►
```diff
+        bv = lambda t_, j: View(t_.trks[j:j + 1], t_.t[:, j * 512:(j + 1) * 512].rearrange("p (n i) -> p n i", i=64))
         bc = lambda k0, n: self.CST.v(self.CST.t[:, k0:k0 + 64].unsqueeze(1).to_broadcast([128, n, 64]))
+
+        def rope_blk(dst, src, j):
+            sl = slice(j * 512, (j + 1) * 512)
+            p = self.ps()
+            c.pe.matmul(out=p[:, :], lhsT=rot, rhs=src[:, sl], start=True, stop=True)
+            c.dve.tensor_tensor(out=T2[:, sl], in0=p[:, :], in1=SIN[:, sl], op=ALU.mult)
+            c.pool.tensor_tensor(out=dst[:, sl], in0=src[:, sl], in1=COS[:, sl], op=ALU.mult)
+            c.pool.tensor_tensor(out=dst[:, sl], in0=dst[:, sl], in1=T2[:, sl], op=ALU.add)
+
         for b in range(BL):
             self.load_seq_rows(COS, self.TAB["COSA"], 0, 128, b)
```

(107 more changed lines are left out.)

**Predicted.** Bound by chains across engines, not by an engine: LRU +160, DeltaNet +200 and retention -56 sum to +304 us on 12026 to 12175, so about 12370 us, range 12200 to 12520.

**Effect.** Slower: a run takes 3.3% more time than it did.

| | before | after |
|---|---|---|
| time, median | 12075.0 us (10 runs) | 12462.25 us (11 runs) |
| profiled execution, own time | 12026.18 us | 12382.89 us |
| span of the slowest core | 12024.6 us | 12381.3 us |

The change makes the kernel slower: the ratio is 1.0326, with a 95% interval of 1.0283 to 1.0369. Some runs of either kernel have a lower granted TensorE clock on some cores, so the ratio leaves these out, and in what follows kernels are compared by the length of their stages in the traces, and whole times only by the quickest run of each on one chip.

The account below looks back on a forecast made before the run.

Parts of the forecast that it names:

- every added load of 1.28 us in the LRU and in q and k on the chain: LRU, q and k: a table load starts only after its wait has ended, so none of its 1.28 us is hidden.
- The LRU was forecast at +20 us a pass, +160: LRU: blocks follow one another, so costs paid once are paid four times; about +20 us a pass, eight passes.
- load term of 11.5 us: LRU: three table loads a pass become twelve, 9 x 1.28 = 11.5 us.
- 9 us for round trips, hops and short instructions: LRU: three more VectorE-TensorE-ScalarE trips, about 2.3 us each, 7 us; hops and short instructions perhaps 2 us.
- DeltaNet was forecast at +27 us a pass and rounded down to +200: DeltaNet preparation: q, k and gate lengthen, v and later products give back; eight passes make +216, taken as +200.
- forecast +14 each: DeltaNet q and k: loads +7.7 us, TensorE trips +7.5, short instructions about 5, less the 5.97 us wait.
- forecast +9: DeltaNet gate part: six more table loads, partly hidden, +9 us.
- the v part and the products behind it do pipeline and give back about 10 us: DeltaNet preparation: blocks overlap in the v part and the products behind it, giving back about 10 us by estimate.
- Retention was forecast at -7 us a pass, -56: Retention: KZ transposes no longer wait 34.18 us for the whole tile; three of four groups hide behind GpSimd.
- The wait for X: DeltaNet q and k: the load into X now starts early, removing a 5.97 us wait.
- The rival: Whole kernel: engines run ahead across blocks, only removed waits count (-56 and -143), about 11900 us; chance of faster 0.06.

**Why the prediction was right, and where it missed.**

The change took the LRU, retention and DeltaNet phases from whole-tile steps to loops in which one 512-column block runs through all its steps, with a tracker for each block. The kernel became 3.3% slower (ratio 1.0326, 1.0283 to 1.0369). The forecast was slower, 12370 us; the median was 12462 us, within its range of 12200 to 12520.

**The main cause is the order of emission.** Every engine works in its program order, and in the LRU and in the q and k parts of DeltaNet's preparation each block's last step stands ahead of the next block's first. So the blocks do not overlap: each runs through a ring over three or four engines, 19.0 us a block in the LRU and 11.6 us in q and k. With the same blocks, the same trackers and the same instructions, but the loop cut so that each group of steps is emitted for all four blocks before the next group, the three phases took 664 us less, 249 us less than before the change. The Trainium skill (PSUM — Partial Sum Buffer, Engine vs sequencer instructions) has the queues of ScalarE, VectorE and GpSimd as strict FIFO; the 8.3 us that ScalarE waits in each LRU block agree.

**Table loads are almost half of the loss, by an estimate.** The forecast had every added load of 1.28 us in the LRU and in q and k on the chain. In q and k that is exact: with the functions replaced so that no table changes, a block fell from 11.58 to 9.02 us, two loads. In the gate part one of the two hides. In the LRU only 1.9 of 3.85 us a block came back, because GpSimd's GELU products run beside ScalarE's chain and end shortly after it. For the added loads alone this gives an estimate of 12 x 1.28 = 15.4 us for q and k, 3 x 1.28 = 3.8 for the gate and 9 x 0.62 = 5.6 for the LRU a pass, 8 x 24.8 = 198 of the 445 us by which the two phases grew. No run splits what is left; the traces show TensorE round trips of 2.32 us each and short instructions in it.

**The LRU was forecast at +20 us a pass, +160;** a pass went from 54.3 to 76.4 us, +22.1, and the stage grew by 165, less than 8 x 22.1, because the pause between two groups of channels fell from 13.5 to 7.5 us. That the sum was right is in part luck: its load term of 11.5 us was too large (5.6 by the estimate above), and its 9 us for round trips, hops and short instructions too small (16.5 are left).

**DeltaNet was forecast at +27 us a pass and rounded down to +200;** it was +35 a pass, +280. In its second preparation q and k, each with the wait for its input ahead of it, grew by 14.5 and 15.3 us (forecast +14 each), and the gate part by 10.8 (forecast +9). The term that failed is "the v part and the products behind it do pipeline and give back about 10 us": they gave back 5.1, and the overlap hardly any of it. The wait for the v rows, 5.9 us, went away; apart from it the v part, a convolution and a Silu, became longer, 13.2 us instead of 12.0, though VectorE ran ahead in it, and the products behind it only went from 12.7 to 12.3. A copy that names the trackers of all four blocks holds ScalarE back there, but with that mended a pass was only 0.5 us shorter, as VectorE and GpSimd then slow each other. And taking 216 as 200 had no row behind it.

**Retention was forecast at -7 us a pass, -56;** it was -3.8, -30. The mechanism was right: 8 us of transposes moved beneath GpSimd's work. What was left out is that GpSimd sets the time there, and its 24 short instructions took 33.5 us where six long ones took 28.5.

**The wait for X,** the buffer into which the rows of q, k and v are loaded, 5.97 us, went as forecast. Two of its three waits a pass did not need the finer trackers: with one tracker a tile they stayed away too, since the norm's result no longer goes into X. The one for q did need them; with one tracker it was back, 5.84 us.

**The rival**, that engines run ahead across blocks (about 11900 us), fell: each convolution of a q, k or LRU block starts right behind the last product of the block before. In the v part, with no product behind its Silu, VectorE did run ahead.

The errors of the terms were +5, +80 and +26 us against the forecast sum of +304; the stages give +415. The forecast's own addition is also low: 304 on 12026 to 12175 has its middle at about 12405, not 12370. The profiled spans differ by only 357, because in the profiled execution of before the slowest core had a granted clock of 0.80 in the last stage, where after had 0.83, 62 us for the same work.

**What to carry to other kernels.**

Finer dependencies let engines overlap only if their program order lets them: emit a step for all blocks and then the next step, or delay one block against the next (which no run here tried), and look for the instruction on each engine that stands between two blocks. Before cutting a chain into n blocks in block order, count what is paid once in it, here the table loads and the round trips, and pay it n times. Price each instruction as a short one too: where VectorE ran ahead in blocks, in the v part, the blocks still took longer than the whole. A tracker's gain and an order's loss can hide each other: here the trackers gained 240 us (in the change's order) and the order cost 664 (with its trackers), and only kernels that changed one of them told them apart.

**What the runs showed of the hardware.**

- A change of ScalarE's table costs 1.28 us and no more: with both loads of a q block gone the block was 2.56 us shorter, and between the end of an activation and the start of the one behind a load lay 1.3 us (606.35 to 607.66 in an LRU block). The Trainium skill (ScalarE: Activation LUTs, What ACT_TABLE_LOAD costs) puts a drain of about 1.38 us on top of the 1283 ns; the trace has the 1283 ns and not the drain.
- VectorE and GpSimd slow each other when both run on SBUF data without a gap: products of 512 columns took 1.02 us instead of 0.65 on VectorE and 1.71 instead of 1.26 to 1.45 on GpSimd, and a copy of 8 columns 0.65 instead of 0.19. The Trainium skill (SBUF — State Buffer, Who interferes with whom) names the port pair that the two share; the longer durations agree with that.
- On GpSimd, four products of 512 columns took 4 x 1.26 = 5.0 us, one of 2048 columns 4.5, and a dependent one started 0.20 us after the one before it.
◄
►
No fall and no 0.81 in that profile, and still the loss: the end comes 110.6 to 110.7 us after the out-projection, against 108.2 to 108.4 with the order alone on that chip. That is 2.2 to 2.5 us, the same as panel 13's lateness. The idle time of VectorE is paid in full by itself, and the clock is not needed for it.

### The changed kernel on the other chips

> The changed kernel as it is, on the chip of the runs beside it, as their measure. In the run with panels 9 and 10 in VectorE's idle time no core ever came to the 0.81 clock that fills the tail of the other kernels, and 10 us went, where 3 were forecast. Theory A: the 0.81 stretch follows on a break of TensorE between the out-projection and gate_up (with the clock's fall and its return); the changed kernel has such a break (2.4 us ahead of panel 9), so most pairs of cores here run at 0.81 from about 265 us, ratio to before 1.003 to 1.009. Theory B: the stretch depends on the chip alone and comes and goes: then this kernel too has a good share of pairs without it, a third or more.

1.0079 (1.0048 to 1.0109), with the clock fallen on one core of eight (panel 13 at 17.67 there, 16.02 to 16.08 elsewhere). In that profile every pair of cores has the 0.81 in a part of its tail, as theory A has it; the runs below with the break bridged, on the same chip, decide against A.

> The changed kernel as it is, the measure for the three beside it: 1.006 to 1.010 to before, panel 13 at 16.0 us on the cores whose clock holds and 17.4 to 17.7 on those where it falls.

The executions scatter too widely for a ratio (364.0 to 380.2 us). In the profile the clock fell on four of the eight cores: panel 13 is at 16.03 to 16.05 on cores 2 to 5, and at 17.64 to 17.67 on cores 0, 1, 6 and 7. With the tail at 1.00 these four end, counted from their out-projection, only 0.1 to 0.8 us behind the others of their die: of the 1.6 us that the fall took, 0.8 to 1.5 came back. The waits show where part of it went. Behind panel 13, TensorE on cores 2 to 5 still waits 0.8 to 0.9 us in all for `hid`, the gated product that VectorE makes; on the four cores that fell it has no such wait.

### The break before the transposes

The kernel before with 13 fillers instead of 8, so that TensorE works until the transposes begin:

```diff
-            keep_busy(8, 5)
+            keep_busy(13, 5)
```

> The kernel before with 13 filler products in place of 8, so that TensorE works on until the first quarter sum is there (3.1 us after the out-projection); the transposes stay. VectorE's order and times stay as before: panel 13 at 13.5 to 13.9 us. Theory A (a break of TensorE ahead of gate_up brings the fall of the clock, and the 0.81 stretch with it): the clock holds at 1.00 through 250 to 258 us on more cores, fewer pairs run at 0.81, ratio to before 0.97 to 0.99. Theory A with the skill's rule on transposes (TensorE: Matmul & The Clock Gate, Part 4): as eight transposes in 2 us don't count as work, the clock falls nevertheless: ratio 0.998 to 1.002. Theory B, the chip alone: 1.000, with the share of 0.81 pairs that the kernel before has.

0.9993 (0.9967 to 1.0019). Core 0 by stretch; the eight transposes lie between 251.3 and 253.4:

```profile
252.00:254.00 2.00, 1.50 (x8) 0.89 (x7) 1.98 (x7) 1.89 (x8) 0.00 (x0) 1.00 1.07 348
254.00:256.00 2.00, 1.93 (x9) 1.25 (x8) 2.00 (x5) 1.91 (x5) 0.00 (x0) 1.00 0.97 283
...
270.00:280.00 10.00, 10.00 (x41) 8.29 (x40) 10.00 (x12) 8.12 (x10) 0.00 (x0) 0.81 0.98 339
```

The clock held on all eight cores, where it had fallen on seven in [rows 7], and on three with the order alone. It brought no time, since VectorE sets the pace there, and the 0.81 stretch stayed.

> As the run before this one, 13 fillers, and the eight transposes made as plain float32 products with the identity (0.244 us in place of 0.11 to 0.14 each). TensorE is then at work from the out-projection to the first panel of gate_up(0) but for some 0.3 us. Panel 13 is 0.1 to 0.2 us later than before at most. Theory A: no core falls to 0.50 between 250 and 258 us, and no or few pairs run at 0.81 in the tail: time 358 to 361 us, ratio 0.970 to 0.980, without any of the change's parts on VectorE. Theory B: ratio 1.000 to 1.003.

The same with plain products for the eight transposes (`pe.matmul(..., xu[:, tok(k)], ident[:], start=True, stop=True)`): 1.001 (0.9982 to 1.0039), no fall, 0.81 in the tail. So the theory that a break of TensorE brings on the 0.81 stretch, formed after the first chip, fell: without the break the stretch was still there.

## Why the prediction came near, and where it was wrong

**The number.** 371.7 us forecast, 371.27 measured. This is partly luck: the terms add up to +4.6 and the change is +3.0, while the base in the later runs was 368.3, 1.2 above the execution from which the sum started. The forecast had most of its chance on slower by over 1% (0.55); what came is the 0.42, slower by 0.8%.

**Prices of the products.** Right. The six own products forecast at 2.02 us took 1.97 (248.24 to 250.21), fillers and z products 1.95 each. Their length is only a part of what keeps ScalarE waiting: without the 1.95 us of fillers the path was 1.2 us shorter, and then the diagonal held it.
◄
[Problem details]:
Respond with only the number of lines in the records that include the word "hidden".

[Exercise response]:
2